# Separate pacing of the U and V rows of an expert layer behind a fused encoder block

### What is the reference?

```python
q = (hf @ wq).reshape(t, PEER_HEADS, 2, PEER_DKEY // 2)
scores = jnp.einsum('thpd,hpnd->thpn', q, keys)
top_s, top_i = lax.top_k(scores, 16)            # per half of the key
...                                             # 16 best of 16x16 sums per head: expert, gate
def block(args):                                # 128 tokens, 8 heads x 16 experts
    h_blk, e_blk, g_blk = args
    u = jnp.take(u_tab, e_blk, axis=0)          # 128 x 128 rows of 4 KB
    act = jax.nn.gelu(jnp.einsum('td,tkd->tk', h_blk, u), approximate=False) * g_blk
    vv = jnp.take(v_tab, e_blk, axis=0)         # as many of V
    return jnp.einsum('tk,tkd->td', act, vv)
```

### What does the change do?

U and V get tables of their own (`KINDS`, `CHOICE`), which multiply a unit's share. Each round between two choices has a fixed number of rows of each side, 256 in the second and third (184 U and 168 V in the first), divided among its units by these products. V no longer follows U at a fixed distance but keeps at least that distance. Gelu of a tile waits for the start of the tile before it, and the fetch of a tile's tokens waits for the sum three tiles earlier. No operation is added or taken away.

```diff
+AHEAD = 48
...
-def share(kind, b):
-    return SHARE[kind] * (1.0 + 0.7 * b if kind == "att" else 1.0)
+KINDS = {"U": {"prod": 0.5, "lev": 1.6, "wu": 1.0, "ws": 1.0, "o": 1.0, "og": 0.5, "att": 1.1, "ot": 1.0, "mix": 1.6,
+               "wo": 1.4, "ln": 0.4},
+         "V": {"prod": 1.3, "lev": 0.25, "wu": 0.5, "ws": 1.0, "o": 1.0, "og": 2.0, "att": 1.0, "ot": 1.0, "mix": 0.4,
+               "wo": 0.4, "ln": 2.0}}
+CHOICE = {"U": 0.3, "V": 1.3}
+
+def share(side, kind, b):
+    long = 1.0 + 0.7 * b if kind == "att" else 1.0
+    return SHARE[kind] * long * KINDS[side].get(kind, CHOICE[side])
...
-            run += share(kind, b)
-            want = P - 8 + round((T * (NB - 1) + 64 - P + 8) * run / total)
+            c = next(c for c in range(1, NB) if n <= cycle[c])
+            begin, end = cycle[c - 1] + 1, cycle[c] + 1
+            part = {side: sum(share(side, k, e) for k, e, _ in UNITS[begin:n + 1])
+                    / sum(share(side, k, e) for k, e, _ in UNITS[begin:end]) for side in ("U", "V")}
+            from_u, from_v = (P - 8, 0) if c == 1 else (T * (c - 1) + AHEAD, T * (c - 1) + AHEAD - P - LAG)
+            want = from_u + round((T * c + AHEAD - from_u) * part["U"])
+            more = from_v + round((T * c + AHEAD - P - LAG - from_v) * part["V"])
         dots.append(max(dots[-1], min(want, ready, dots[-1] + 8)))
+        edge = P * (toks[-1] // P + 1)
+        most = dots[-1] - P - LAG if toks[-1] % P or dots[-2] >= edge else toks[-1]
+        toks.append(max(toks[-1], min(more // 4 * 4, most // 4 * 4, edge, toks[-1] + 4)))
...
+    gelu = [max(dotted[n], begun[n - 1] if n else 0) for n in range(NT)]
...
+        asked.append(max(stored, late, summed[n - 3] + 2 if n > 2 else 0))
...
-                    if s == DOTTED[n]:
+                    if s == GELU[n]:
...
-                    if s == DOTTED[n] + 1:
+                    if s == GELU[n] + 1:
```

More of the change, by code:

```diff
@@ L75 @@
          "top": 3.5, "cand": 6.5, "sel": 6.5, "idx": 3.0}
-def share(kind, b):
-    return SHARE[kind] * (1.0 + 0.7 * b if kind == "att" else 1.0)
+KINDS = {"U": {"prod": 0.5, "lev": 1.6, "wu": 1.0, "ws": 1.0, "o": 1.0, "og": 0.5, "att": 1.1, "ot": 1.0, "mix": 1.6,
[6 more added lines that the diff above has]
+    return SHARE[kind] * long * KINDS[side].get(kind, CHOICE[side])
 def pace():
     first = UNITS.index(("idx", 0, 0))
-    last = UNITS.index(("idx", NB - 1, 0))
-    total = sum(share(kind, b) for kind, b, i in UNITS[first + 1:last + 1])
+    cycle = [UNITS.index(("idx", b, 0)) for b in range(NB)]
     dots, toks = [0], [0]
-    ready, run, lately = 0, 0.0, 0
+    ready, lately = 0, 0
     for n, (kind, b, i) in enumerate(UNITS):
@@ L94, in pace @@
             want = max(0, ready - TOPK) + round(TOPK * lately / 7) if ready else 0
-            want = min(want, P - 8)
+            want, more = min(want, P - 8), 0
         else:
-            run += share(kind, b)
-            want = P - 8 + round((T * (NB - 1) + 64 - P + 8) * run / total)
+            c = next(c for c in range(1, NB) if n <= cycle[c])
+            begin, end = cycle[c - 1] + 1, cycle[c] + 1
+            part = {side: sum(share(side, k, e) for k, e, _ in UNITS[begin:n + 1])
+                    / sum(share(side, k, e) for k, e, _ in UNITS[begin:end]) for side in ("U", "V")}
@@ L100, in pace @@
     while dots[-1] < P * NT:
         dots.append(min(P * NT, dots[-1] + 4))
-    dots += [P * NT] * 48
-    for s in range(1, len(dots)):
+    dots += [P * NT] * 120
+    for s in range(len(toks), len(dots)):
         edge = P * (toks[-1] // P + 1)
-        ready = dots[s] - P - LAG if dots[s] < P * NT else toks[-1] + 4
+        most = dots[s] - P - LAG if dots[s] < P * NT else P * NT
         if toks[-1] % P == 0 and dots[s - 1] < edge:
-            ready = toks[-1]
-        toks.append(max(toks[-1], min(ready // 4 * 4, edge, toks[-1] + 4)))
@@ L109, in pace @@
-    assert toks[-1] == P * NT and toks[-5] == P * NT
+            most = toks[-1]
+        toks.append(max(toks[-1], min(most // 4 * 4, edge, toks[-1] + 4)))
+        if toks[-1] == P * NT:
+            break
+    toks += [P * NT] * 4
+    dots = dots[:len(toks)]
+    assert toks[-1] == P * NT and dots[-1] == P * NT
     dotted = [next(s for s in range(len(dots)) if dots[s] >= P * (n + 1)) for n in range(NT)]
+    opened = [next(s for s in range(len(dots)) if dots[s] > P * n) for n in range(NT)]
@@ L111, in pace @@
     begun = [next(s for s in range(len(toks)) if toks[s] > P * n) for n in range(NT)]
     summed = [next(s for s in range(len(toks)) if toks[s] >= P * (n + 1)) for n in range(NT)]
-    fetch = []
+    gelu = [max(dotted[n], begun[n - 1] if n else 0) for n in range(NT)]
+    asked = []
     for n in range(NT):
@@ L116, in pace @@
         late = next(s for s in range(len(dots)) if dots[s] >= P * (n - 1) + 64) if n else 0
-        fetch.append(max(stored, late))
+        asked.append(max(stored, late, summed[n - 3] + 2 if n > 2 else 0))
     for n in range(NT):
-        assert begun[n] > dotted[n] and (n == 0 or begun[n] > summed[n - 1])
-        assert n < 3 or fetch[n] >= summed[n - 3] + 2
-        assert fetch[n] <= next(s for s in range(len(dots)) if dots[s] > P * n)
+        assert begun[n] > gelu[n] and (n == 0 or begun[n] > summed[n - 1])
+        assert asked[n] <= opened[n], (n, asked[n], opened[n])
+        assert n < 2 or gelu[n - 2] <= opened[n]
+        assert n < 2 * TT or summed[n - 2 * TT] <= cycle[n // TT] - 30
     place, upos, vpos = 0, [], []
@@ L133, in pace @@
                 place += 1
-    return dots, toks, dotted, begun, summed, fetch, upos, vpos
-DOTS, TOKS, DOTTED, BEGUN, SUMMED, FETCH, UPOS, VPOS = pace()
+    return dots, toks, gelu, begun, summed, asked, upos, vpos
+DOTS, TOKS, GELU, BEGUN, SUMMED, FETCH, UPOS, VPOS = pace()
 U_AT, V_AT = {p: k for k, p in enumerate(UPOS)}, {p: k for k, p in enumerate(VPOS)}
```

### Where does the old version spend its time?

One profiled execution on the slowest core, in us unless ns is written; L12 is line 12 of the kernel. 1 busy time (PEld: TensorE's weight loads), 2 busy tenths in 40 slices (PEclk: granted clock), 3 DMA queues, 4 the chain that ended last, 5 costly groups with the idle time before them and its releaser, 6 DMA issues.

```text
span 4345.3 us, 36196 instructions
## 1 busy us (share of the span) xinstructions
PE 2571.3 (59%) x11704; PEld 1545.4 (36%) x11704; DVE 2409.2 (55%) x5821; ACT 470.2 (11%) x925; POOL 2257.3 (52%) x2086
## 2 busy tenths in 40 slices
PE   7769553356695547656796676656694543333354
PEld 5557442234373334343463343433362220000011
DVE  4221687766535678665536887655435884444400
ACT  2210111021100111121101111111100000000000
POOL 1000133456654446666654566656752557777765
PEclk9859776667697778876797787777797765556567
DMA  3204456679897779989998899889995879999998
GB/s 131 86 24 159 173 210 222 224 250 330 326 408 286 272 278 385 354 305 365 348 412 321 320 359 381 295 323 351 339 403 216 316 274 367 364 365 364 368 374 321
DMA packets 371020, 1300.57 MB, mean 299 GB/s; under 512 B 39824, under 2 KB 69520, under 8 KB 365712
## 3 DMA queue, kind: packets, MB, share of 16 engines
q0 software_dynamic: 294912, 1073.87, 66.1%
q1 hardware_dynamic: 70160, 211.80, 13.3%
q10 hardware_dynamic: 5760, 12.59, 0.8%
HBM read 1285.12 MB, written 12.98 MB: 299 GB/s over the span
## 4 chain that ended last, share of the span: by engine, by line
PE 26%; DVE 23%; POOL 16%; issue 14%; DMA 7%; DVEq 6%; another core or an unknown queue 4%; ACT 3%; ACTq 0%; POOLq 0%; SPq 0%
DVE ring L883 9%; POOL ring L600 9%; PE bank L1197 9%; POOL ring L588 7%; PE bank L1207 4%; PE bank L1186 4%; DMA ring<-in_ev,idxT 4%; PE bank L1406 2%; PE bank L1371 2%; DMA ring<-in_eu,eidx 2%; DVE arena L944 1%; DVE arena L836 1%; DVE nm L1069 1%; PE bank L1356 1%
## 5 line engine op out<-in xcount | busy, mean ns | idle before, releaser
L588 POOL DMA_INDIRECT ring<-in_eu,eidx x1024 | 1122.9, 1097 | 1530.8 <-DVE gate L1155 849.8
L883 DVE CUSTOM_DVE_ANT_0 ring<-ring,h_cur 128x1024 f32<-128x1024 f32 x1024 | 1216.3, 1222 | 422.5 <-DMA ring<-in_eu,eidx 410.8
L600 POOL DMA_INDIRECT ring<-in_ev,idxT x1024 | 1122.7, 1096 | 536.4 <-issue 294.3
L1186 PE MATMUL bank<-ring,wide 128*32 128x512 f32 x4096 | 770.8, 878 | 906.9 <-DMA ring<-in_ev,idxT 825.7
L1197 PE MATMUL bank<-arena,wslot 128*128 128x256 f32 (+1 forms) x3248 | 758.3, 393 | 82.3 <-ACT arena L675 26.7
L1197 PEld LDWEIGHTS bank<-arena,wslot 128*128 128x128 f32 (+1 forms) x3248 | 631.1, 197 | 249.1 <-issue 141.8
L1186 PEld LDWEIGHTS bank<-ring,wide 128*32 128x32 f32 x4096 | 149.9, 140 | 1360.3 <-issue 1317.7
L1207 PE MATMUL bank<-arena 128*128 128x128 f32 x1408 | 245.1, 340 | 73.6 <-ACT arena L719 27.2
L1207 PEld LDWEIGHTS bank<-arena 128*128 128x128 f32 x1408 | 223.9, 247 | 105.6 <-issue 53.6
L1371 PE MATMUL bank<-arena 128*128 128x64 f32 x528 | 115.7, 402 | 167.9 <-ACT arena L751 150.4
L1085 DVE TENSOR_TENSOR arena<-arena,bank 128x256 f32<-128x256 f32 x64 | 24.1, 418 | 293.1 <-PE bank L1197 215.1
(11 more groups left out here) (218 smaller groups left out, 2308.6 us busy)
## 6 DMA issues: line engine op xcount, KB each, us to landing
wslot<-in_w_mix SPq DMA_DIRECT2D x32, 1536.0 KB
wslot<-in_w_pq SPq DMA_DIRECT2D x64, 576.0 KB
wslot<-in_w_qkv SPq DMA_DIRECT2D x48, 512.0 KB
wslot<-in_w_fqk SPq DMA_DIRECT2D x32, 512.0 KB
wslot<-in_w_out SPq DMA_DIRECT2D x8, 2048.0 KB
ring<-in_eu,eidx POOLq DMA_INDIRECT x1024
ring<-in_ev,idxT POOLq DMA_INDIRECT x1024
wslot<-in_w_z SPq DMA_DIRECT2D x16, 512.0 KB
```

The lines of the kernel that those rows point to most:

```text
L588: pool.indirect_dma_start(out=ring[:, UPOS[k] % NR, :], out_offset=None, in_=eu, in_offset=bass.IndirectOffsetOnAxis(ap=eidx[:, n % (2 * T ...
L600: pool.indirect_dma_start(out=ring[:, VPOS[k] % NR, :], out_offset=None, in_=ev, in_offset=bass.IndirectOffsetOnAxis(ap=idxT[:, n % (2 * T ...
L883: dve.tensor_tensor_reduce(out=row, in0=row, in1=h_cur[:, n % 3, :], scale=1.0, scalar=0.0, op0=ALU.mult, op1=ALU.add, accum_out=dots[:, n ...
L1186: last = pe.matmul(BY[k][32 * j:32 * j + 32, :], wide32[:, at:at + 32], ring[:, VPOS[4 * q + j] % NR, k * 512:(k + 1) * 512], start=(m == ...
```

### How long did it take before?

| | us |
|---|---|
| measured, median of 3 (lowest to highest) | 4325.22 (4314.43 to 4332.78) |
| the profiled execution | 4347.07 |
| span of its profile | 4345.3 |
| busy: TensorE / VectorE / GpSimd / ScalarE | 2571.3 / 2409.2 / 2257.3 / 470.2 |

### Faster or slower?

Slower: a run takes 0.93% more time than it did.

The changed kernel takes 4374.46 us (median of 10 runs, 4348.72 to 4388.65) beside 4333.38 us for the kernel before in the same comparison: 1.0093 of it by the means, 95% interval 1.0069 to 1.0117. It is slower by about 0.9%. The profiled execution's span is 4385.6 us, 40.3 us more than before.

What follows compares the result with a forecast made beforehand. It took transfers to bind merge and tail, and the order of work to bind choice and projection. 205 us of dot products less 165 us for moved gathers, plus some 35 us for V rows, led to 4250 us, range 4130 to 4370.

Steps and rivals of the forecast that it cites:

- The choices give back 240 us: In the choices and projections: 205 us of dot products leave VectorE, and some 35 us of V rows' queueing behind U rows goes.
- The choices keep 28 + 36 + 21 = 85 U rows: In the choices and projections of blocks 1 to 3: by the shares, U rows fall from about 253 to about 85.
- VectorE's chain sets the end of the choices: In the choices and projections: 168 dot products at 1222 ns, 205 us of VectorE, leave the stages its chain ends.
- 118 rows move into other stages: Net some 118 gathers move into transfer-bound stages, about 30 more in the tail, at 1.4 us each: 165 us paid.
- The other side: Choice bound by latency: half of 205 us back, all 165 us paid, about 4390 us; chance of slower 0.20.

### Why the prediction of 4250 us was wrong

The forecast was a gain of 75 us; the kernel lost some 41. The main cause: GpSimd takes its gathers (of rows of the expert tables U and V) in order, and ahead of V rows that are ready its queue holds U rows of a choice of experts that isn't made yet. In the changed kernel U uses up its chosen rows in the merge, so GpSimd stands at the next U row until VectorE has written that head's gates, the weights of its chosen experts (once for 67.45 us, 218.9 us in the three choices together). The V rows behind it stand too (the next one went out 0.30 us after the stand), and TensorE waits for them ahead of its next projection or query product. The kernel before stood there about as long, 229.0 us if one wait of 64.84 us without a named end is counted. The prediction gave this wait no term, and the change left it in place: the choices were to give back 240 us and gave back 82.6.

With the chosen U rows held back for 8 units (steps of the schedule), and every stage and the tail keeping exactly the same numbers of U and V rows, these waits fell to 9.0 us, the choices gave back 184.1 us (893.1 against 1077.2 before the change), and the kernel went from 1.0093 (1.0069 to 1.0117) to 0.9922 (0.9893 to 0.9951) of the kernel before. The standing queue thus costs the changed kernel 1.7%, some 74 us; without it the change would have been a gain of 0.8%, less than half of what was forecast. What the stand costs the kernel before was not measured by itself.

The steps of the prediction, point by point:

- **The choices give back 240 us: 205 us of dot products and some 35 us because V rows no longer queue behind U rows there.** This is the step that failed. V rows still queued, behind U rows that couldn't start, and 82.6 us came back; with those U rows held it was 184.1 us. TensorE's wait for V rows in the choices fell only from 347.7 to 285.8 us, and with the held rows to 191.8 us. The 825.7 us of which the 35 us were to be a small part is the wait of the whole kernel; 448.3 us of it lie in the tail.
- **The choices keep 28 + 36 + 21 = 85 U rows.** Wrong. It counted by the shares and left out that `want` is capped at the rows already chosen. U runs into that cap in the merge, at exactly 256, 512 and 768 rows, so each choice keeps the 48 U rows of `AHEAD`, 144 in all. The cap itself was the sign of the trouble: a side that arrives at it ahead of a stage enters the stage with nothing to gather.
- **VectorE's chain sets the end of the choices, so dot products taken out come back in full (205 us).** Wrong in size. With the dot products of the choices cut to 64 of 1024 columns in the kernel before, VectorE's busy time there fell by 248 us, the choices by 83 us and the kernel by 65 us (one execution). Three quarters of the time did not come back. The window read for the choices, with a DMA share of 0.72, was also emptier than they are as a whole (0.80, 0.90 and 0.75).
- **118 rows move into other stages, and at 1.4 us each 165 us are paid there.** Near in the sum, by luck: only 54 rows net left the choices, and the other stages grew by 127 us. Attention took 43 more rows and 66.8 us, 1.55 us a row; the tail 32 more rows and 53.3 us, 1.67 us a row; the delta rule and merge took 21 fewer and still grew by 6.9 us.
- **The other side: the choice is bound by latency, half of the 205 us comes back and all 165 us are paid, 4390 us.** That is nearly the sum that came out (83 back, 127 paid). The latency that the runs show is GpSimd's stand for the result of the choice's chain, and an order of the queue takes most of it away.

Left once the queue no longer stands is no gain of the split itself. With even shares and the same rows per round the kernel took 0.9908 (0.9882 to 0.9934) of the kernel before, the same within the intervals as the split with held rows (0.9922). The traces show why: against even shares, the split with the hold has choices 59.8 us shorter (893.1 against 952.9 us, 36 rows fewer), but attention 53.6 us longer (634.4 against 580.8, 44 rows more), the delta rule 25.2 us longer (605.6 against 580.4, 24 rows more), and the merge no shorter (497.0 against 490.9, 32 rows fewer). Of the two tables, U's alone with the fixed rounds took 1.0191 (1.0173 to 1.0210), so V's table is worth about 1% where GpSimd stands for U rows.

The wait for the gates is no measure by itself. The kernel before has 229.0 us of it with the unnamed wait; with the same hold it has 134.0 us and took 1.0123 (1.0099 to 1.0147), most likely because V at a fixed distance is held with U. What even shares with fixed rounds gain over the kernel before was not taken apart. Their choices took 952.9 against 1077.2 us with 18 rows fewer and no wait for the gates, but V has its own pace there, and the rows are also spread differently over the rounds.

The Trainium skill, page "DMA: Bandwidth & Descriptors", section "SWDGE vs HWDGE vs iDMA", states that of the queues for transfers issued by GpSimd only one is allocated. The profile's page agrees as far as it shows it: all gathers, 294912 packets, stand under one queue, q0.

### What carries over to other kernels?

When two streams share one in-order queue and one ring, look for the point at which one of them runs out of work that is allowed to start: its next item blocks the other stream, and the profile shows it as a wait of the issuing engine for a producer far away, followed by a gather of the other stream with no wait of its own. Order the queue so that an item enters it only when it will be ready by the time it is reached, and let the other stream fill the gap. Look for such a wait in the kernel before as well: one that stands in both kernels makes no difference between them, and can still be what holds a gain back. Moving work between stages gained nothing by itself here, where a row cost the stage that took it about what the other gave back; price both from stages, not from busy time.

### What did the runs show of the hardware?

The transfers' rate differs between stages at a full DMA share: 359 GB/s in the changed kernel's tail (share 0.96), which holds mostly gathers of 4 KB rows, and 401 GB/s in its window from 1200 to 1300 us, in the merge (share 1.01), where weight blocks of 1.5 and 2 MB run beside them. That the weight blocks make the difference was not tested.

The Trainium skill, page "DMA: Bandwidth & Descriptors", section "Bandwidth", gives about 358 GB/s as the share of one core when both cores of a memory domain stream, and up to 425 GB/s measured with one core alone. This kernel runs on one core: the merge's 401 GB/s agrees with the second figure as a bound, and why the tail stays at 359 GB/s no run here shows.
= = = =
● WORK TASK
Scan the data above for the word "opened", then copy every line that holds it.

● TASK RESPONSE
+    opened = [next(s for s in range(len(dots)) if dots[s] > P * n) for n in range(NT)]
+        assert asked[n] <= opened[n], (n, asked[n], opened[n])
+        assert n < 2 or gelu[n - 2] <= opened[n]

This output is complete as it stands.